Within this material, find every line where the string "elif" appears, and copy it out.

### [Records to process]
· · ·

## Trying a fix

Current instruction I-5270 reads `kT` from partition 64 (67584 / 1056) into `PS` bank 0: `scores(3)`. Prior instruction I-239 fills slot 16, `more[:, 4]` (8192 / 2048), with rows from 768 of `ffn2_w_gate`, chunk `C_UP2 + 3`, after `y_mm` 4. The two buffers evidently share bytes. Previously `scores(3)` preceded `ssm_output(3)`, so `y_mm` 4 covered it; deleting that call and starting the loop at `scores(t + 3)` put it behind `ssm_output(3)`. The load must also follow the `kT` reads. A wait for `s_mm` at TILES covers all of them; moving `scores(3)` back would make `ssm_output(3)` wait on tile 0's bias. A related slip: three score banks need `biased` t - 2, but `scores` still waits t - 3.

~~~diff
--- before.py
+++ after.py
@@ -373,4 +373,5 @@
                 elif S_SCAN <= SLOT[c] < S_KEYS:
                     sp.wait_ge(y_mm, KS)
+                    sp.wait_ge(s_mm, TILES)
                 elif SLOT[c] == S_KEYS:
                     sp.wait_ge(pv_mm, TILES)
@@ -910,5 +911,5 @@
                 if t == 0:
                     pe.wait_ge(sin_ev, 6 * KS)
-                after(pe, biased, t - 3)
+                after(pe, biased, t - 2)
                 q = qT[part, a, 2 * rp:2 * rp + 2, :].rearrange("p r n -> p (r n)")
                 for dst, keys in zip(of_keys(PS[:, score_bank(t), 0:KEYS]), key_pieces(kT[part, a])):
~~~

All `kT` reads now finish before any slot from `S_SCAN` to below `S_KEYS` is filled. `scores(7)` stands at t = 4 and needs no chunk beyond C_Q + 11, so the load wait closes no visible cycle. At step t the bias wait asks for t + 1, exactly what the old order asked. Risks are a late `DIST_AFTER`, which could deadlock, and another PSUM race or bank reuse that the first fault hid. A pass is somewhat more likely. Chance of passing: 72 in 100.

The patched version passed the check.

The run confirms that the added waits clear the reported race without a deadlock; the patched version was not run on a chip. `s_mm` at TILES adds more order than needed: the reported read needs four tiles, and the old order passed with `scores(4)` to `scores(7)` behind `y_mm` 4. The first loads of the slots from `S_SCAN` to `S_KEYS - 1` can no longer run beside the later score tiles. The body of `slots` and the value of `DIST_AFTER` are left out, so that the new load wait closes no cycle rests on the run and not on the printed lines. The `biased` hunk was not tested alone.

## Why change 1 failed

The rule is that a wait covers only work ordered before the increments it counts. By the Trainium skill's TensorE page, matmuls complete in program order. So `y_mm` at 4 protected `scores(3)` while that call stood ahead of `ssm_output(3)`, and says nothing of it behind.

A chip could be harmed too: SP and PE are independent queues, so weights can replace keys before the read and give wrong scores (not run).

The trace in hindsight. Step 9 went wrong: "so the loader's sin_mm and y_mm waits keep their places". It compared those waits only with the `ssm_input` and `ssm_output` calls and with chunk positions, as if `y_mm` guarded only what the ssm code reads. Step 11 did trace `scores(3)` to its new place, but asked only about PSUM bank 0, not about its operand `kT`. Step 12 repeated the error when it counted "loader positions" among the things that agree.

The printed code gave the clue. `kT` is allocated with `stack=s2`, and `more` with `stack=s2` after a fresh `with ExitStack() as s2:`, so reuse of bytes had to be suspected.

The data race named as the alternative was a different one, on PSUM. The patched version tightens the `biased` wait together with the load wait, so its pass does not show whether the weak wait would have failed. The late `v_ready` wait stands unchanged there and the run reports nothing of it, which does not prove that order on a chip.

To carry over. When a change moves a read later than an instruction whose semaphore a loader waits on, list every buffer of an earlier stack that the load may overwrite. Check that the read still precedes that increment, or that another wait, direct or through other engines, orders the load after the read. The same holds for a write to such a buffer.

· · ·

### [Result]
                 elif S_SCAN <= SLOT[c] < S_KEYS:
                 elif SLOT[c] == S_KEYS:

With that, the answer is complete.